• Task to complete: Copy out each line of the entries below in which the string "idle" appears.

════════════════════

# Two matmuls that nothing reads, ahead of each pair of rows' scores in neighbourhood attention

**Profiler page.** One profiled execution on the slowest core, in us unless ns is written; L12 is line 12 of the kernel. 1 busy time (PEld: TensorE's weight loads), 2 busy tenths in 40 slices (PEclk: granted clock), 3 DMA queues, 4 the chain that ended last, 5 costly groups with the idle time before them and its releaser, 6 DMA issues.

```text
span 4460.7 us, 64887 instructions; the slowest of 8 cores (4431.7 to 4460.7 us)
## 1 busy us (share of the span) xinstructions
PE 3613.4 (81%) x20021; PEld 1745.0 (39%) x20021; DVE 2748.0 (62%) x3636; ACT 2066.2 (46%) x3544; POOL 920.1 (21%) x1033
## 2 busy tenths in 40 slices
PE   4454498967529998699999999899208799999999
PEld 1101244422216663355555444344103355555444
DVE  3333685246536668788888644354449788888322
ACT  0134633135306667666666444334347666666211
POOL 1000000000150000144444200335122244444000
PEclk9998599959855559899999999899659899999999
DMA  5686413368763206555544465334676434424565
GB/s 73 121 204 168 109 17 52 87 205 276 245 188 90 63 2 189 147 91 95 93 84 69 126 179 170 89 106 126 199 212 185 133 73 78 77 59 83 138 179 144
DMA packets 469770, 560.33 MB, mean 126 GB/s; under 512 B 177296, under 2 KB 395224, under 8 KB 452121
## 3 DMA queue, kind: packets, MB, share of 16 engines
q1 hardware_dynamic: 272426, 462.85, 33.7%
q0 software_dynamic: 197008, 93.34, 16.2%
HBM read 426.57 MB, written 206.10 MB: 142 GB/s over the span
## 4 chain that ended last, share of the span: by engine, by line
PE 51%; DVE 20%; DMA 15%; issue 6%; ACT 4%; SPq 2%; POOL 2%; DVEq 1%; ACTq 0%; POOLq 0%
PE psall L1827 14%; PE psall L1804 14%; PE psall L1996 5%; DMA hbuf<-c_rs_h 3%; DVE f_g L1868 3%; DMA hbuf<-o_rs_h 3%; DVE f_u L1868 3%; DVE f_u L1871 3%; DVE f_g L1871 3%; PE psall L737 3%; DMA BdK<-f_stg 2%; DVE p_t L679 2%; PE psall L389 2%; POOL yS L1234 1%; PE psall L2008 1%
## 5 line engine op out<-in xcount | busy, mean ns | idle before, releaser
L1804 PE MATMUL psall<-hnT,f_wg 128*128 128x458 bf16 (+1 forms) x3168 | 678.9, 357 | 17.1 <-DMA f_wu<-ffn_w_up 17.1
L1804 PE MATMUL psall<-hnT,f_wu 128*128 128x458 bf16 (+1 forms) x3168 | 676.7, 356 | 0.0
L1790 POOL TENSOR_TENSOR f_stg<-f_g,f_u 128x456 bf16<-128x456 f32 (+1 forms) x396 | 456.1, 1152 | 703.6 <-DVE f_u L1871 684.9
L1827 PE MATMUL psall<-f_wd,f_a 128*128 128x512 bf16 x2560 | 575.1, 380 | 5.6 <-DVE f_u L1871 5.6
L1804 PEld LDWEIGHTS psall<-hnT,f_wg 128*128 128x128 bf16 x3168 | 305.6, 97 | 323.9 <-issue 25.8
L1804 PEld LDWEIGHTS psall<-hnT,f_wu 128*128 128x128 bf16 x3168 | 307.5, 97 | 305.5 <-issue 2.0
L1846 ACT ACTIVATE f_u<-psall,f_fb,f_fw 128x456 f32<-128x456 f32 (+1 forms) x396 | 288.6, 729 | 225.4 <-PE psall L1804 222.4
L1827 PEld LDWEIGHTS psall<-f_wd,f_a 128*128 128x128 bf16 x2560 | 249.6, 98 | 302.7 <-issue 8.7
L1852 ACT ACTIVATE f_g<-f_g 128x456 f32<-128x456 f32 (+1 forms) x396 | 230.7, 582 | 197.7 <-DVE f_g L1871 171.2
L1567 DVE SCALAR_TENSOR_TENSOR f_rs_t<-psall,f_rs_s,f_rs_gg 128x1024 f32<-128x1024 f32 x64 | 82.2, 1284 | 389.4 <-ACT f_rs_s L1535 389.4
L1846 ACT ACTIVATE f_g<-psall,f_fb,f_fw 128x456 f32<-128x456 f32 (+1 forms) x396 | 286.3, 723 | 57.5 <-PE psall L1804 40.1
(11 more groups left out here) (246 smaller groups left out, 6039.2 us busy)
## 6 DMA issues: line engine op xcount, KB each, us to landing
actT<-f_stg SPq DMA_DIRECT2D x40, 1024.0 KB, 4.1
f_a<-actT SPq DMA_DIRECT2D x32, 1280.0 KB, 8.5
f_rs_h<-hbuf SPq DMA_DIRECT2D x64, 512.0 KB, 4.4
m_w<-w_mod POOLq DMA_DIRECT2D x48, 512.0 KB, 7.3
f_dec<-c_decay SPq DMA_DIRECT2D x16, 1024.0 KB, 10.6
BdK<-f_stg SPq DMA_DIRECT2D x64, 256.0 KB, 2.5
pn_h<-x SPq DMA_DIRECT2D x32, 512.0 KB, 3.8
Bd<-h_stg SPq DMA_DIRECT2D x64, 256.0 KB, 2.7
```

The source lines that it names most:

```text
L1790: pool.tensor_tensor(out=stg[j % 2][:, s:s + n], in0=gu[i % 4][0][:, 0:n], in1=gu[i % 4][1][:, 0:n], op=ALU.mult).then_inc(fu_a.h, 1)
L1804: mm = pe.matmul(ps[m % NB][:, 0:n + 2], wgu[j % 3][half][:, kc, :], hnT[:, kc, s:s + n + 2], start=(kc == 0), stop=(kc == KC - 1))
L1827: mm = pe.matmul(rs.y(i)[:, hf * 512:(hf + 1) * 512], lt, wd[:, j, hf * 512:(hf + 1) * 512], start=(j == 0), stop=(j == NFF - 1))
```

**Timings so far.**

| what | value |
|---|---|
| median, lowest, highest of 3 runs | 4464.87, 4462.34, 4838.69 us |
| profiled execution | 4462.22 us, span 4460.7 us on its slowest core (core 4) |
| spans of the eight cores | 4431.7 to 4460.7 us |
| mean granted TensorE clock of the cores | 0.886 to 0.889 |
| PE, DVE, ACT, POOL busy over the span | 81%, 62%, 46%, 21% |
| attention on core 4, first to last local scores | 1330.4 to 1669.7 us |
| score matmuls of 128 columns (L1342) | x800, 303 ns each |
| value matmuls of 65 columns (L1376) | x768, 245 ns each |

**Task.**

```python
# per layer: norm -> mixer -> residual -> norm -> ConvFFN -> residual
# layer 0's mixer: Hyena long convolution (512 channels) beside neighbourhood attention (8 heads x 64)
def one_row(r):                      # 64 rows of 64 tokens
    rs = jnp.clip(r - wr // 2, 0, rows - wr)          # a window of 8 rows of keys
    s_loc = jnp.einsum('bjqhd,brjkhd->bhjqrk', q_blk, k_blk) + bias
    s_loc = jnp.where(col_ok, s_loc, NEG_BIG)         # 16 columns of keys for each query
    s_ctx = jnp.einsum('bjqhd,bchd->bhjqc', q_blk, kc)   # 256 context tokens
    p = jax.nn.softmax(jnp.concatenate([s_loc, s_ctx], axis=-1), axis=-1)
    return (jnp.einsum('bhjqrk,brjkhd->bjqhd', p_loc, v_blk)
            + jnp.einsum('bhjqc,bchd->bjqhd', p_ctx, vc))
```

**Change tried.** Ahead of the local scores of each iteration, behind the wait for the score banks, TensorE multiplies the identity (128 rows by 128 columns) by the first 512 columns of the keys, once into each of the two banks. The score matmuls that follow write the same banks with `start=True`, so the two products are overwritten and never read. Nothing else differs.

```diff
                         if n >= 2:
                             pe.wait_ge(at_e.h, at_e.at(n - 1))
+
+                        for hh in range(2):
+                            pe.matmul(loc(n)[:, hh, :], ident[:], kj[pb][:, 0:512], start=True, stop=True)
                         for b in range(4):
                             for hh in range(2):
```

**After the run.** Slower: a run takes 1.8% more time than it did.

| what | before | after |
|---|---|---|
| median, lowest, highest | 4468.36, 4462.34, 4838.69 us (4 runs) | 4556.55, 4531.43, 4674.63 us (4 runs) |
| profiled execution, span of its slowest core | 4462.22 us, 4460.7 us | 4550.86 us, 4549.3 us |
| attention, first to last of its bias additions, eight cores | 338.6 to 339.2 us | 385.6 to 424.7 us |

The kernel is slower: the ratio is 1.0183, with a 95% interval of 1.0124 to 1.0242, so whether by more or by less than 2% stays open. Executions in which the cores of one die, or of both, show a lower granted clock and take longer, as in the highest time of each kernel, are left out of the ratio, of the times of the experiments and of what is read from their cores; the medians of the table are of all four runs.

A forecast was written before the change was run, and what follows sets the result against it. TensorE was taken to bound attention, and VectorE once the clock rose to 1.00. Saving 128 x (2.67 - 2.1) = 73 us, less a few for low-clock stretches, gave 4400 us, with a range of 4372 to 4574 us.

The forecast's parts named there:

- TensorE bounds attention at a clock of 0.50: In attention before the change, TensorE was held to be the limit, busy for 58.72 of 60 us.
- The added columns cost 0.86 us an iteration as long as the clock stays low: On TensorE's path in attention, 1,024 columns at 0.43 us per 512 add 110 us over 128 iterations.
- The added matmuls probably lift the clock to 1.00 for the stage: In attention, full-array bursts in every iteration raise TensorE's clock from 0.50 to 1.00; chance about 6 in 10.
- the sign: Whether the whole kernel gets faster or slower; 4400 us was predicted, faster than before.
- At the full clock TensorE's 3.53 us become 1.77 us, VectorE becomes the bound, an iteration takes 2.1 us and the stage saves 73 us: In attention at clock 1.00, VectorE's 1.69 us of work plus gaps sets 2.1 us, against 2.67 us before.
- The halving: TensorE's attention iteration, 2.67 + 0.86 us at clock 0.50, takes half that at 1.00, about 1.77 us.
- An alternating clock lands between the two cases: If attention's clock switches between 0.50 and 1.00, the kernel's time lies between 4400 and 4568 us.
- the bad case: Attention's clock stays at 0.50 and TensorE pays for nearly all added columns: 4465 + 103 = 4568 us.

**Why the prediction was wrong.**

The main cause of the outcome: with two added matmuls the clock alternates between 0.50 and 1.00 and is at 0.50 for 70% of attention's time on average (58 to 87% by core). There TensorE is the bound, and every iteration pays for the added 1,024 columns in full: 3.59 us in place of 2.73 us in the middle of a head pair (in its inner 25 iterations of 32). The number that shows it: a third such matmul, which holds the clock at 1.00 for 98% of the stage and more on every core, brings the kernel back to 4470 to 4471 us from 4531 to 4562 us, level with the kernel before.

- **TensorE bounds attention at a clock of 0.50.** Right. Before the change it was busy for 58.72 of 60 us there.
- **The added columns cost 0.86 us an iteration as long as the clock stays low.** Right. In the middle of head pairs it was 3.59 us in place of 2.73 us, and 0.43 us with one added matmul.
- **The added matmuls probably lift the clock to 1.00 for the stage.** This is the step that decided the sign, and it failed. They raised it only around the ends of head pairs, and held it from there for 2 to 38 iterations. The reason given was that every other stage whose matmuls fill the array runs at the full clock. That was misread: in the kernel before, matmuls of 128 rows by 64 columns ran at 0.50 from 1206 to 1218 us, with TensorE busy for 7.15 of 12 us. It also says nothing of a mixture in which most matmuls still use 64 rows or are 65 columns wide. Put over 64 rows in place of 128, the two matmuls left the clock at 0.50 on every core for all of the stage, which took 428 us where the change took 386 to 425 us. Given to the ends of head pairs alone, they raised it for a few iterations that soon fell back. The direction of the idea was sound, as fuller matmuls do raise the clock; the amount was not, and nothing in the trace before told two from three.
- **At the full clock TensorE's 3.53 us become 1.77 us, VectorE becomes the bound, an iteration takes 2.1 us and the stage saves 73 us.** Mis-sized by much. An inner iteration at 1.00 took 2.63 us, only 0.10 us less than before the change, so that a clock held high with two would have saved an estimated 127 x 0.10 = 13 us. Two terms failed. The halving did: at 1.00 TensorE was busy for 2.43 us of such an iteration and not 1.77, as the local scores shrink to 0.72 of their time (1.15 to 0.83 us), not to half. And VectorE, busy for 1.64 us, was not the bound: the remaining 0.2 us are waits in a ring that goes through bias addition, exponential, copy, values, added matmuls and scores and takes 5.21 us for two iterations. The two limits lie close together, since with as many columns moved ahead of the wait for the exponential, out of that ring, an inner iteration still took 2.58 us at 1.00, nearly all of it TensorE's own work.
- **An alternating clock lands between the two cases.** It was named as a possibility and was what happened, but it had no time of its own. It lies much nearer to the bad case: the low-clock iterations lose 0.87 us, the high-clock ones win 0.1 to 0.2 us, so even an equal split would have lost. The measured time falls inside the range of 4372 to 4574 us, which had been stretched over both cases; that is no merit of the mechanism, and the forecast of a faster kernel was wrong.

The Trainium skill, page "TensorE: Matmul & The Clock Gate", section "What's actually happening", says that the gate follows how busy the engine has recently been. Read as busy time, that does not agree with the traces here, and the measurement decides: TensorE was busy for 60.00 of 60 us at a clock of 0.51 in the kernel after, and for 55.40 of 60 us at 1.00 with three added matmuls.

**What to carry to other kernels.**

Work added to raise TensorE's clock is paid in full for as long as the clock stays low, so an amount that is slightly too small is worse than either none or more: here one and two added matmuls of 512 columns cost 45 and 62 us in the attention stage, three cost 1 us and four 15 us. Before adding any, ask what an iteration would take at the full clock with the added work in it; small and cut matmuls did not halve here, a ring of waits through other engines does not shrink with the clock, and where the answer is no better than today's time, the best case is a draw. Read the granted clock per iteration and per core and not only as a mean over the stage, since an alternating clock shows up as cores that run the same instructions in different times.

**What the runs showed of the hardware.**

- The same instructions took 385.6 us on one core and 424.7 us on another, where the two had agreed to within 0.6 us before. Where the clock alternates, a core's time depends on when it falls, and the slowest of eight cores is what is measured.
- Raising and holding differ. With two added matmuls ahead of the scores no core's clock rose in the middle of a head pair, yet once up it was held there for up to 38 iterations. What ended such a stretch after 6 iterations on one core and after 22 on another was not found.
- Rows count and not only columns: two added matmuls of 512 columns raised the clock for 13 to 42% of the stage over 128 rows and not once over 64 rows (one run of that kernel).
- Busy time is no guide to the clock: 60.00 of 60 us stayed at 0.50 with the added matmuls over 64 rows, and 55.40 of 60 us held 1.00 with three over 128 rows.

════════════════════

• Task result:
**Profiler page.** One profiled execution on the slowest core, in us unless ns is written; L12 is line 12 of the kernel. 1 busy time (PEld: TensorE's weight loads), 2 busy tenths in 40 slices (PEclk: granted clock), 3 DMA queues, 4 the chain that ended last, 5 costly groups with the idle time before them and its releaser, 6 DMA issues.
## 5 line engine op out<-in xcount | busy, mean ns | idle before, releaser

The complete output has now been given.